Spot each line in the records below where the word "above" occurs, then copy it.

----- INFORMATION -----

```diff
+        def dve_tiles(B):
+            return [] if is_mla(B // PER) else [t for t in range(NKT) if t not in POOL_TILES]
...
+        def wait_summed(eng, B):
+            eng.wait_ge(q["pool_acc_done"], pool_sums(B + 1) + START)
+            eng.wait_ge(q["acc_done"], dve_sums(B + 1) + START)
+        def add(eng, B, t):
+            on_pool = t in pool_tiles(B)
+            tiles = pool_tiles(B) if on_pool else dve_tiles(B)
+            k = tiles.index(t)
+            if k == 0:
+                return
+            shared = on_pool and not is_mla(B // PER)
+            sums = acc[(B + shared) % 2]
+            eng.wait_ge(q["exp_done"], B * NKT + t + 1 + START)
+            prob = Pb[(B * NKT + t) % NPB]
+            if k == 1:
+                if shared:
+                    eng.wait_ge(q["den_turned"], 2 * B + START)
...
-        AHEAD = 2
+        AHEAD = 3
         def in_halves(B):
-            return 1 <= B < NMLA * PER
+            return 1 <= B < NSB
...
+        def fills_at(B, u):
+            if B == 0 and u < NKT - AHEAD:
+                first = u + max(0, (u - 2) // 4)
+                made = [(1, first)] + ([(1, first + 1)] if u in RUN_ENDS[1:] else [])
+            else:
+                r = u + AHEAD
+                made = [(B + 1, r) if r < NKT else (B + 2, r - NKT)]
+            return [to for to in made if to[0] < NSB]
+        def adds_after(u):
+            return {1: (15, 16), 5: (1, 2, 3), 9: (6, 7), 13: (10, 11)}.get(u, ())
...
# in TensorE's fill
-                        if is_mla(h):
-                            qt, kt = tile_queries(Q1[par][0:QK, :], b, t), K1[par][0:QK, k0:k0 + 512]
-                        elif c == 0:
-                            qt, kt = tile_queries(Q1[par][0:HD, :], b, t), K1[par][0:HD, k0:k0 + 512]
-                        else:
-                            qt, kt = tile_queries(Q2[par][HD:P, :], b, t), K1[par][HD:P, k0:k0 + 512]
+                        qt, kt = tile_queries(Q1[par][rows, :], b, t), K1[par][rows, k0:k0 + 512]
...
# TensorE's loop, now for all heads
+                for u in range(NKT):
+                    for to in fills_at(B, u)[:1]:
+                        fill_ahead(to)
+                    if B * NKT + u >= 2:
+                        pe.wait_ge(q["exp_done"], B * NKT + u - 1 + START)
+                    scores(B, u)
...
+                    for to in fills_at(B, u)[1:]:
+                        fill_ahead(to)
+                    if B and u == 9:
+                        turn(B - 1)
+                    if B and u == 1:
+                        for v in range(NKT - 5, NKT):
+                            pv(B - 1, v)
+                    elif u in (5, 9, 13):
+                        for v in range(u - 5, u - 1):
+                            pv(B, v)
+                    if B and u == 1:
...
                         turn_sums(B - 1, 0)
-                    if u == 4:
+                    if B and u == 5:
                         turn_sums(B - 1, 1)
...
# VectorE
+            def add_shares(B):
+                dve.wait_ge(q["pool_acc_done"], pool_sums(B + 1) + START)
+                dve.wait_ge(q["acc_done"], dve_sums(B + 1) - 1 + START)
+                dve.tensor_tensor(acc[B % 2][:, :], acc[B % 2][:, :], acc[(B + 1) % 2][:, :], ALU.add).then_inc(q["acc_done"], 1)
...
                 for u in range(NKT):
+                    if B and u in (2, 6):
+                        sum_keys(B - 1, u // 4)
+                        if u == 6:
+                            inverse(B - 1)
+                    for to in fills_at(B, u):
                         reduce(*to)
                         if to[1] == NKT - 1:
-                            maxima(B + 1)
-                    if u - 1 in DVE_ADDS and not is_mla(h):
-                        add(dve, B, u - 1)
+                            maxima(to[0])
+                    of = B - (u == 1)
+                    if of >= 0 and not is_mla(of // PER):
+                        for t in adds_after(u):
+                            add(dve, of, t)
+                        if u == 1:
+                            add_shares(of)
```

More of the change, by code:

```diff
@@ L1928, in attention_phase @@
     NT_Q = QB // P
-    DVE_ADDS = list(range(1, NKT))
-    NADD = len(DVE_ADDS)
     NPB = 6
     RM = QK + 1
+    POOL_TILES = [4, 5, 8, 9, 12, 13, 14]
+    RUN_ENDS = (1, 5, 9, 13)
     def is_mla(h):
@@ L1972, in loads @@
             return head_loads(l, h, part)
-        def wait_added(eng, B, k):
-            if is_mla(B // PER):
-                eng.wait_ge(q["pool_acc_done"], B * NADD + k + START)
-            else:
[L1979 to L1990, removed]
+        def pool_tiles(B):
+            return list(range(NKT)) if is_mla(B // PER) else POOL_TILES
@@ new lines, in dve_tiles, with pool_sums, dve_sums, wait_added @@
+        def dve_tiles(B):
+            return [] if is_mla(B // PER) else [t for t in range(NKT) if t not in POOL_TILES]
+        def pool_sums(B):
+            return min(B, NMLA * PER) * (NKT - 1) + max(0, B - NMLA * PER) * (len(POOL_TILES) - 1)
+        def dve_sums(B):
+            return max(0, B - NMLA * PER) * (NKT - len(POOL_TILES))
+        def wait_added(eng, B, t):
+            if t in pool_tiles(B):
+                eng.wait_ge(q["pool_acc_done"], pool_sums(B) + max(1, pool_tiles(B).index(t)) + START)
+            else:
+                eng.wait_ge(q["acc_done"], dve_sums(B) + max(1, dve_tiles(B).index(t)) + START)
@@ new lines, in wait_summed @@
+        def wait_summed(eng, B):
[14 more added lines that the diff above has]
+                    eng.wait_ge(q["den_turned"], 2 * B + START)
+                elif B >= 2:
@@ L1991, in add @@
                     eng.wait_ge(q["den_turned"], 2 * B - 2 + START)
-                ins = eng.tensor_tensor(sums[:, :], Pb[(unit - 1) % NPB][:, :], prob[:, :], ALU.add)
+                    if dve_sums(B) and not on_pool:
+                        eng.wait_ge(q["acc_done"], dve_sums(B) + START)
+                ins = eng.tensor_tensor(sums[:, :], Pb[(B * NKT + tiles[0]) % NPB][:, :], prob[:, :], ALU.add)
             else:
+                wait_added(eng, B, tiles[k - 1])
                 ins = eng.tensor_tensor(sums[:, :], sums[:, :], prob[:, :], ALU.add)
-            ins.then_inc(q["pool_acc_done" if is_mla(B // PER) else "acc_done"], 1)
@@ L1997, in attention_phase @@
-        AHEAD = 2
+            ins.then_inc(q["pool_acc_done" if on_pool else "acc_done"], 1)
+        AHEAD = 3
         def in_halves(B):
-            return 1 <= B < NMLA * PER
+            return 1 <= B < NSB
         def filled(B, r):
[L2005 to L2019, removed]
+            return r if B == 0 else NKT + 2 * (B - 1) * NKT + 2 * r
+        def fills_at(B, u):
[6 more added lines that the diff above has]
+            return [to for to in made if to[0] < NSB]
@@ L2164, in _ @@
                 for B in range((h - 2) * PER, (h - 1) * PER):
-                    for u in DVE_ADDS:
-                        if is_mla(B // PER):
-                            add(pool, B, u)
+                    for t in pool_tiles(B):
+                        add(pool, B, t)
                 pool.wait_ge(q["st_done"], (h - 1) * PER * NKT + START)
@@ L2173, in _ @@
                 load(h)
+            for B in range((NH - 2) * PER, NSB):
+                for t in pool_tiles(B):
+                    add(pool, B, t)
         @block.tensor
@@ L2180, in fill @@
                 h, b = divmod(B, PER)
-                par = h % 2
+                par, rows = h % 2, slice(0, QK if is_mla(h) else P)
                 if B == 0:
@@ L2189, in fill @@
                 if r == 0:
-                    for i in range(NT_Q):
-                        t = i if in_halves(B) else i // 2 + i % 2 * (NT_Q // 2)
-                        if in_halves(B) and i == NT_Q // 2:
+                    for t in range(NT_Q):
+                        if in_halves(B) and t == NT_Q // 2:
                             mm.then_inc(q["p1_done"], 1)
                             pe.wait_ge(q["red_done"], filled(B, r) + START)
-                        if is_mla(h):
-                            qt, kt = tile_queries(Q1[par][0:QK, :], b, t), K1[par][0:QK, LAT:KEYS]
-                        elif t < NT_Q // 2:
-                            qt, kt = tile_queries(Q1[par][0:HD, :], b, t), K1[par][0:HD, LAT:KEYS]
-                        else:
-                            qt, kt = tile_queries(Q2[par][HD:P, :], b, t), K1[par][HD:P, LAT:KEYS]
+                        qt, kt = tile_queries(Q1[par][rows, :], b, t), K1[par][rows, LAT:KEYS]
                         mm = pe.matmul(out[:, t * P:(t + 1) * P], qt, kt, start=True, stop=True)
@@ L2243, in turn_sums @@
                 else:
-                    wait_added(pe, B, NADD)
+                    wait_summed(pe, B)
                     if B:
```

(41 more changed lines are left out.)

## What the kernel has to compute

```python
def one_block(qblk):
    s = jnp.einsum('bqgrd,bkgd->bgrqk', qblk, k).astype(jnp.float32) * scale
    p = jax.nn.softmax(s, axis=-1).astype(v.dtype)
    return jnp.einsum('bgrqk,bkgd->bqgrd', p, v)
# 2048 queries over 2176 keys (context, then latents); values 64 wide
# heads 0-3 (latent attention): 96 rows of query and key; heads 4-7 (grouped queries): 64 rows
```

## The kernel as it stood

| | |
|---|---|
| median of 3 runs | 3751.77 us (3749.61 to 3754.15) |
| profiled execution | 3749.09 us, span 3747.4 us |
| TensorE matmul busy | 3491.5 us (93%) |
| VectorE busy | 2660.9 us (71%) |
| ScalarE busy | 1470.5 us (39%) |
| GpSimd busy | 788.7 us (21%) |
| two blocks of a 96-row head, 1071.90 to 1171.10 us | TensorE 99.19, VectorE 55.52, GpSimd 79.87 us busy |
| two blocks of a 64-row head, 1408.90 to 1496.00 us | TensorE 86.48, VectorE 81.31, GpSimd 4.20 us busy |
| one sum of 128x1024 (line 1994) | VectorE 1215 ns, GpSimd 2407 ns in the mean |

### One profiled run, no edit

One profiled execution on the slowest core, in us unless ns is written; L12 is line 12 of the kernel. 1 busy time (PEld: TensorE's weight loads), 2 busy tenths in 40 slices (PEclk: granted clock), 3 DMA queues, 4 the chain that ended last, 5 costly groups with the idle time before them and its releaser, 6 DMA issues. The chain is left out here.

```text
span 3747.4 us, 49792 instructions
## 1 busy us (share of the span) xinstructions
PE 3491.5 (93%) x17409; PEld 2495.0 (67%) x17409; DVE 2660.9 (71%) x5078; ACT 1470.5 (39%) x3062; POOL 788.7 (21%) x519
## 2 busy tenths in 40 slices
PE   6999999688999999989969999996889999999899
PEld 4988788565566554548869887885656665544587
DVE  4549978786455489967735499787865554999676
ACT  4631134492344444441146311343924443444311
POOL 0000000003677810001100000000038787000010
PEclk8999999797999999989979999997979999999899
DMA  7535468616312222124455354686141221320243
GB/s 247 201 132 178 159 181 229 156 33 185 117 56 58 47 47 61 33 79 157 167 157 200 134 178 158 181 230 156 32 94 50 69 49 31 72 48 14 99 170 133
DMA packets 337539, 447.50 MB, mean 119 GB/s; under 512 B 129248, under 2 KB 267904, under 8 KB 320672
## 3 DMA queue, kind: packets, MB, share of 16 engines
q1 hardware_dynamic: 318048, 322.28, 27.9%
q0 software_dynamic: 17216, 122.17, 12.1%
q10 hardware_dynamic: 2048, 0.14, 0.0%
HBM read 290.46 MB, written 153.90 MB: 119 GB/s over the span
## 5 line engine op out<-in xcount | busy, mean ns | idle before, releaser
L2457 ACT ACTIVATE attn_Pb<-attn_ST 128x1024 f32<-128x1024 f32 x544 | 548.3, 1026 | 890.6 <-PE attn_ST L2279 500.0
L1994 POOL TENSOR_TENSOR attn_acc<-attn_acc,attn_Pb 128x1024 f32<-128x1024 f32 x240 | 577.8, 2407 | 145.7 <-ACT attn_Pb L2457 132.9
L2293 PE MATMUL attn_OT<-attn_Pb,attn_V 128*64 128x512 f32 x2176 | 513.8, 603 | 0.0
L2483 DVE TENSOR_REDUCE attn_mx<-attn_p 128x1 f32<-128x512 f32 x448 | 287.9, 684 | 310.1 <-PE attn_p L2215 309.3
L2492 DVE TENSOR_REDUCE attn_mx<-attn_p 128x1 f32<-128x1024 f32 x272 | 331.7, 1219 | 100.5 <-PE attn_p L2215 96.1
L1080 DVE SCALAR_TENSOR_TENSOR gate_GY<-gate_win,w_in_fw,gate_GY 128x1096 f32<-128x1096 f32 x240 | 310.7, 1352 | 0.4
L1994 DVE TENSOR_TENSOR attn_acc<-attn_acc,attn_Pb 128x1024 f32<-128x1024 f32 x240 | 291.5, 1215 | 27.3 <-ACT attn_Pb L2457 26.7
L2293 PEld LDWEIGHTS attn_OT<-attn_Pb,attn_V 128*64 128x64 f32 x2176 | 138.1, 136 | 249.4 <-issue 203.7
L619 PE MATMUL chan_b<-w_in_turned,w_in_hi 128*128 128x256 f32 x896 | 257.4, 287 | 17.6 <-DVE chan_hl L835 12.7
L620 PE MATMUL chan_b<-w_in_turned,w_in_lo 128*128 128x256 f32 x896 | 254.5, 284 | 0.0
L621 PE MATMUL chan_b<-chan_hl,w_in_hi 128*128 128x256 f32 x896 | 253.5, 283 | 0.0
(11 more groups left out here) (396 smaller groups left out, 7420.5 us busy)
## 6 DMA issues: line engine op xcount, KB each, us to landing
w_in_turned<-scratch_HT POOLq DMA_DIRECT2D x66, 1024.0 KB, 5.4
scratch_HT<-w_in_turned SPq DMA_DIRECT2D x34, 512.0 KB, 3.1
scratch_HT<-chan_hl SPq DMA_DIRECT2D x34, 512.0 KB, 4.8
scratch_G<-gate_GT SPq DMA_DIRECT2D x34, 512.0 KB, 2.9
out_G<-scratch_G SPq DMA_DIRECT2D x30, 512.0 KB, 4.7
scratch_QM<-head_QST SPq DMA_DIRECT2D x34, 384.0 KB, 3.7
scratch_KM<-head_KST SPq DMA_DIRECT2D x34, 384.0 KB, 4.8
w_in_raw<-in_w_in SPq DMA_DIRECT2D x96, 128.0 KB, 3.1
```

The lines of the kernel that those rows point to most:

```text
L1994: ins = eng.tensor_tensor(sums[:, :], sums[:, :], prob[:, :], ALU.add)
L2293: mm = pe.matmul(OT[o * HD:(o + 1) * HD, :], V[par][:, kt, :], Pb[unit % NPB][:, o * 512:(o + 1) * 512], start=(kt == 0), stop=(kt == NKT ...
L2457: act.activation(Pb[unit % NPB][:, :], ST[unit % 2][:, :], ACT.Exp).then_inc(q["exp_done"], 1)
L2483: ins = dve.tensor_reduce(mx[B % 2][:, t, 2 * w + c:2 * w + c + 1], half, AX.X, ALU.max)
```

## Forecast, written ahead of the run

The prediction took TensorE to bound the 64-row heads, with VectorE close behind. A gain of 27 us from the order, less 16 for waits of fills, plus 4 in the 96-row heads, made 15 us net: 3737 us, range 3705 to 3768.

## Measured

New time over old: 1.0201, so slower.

-----

*ANSWER BOX:*
[14 more added lines that the diff above has]
[6 more added lines that the diff above has]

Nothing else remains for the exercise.